[Records from a data collection]
--- START ---
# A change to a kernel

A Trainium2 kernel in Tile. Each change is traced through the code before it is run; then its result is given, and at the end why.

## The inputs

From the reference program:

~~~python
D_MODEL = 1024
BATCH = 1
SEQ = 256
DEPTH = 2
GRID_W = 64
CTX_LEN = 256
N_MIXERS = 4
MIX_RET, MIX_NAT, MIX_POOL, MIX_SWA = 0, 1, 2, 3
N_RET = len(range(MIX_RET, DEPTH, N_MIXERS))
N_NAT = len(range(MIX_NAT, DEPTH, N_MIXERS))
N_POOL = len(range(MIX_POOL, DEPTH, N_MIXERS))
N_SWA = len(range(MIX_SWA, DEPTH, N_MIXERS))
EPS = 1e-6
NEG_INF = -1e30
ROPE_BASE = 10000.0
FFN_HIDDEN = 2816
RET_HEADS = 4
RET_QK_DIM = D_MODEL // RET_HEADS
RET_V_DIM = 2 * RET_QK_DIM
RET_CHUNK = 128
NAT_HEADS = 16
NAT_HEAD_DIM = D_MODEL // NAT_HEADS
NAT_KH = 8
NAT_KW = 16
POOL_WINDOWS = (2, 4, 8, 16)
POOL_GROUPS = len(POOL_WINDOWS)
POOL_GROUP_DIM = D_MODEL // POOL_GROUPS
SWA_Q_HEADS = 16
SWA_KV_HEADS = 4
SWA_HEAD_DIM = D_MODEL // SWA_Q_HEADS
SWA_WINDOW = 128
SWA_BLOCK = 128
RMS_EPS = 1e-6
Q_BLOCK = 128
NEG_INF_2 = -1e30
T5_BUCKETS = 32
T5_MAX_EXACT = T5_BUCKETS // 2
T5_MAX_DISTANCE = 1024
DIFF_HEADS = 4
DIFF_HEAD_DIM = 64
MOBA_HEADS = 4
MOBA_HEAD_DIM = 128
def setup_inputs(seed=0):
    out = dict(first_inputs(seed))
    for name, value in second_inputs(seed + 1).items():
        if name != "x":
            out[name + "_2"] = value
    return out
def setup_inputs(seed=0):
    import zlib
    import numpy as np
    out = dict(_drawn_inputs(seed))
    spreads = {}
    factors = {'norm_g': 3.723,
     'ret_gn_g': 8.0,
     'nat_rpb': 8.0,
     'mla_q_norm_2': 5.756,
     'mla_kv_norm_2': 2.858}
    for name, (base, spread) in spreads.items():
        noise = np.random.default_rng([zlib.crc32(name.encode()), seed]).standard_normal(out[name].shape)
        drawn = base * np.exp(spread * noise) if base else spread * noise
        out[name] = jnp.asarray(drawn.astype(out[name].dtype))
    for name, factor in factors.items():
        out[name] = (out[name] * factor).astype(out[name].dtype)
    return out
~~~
--- END ---
--- START ---
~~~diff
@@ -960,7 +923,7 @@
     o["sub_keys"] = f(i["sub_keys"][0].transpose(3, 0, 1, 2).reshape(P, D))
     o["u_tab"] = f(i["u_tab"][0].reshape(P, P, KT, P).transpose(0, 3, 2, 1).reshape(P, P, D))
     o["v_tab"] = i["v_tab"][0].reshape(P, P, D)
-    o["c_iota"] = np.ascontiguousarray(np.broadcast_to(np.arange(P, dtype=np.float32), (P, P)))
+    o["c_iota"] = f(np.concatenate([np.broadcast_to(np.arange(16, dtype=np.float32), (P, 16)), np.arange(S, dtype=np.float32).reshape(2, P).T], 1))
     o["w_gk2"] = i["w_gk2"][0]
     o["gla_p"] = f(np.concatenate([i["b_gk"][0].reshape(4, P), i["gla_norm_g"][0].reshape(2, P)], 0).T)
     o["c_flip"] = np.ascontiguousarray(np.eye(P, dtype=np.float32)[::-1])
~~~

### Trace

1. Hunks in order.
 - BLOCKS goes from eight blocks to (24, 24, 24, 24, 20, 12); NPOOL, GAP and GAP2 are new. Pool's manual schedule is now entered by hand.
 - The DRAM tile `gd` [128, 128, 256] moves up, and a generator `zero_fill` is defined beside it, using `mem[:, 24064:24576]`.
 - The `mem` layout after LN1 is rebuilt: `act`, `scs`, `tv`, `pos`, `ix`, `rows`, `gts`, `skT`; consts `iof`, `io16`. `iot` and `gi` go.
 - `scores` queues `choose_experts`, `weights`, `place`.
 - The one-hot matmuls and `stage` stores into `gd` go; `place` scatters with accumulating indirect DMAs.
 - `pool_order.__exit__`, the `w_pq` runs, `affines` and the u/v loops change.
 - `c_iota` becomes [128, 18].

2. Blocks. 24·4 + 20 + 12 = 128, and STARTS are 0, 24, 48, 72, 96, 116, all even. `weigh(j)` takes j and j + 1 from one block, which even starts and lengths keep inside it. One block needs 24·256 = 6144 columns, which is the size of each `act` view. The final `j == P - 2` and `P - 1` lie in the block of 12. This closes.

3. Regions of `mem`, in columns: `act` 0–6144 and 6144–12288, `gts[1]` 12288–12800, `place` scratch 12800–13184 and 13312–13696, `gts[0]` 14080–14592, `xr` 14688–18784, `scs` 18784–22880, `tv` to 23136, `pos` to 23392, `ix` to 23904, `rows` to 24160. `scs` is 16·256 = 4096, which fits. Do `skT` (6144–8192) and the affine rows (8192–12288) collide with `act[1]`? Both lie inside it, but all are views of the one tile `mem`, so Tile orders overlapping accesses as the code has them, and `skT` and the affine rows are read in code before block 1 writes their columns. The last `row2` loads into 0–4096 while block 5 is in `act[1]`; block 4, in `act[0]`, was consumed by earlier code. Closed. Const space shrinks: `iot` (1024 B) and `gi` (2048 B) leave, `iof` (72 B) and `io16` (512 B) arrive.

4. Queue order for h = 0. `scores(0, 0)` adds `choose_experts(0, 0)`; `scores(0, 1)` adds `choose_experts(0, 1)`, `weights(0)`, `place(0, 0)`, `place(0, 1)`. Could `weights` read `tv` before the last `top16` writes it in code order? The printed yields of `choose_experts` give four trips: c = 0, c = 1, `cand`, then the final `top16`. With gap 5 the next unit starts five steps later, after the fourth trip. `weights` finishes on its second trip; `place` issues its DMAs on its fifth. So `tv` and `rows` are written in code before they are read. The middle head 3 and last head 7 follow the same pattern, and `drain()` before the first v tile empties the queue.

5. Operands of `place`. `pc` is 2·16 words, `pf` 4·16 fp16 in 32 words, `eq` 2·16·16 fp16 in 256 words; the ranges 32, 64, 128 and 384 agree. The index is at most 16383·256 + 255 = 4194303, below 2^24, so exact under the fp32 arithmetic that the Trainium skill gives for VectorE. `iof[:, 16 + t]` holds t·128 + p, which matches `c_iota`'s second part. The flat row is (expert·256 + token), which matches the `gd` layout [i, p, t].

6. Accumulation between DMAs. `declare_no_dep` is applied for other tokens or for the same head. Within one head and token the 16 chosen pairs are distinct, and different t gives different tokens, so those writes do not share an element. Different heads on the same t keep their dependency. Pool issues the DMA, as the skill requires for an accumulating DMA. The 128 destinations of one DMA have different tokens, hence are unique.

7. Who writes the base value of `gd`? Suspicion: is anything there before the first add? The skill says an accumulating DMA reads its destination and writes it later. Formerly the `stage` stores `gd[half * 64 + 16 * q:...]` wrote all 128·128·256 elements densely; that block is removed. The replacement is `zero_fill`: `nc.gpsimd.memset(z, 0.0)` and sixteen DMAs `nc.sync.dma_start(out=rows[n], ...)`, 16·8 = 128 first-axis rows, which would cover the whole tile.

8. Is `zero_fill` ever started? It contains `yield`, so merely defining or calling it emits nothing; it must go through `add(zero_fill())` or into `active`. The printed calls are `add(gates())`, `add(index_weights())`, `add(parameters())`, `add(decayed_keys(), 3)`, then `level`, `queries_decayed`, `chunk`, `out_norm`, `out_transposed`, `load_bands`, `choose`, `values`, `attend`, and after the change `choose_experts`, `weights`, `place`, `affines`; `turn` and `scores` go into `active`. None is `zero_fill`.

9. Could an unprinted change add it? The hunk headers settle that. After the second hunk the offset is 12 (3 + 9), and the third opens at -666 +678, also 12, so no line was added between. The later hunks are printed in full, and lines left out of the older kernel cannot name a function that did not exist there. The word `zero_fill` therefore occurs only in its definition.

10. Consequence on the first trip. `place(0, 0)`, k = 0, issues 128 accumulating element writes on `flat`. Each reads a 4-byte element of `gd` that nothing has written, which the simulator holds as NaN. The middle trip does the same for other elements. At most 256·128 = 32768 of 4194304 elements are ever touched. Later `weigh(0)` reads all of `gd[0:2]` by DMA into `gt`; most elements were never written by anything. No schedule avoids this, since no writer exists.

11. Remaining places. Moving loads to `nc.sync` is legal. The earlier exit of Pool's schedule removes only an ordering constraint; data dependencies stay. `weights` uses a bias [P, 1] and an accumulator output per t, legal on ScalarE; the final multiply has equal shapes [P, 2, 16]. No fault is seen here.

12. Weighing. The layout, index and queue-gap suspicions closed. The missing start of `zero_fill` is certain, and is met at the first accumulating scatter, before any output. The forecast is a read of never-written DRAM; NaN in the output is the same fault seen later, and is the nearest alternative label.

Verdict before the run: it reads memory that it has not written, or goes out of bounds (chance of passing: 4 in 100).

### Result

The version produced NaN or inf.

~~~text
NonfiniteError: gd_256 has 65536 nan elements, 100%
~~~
--- END ---
From the entries above, write out only the lines starting at the line that holds "4. Queue order" and ending at the line that holds "6. Accumulation between", keeping both and matching them exactly.

4. Queue order for h = 0. `scores(0, 0)` adds `choose_experts(0, 0)`; `scores(0, 1)` adds `choose_experts(0, 1)`, `weights(0)`, `place(0, 0)`, `place(0, 1)`. Could `weights` read `tv` before the last `top16` writes it in code order? The printed yields of `choose_experts` give four trips: c = 0, c = 1, `cand`, then the final `top16`. With gap 5 the next unit starts five steps later, after the fourth trip. `weights` finishes on its second trip; `place` issues its DMAs on its fifth. So `tv` and `rows` are written in code before they are read. The middle head 3 and last head 7 follow the same pattern, and `drain()` before the first v tile empties the queue.

5. Operands of `place`. `pc` is 2·16 words, `pf` 4·16 fp16 in 32 words, `eq` 2·16·16 fp16 in 256 words; the ranges 32, 64, 128 and 384 agree. The index is at most 16383·256 + 255 = 4194303, below 2^24, so exact under the fp32 arithmetic that the Trainium skill gives for VectorE. `iof[:, 16 + t]` holds t·128 + p, which matches `c_iota`'s second part. The flat row is (expert·256 + token), which matches the `gd` layout [i, p, t].

6. Accumulation between DMAs. `declare_no_dep` is applied for other tokens or for the same head. Within one head and token the 16 chosen pairs are distinct, and different t gives different tokens, so those writes do not share an element. Different heads on the same t keep their dependency. Pool issues the DMA, as the skill requires for an accumulating DMA. The 128 destinations of one DMA have different tokens, hence are unique.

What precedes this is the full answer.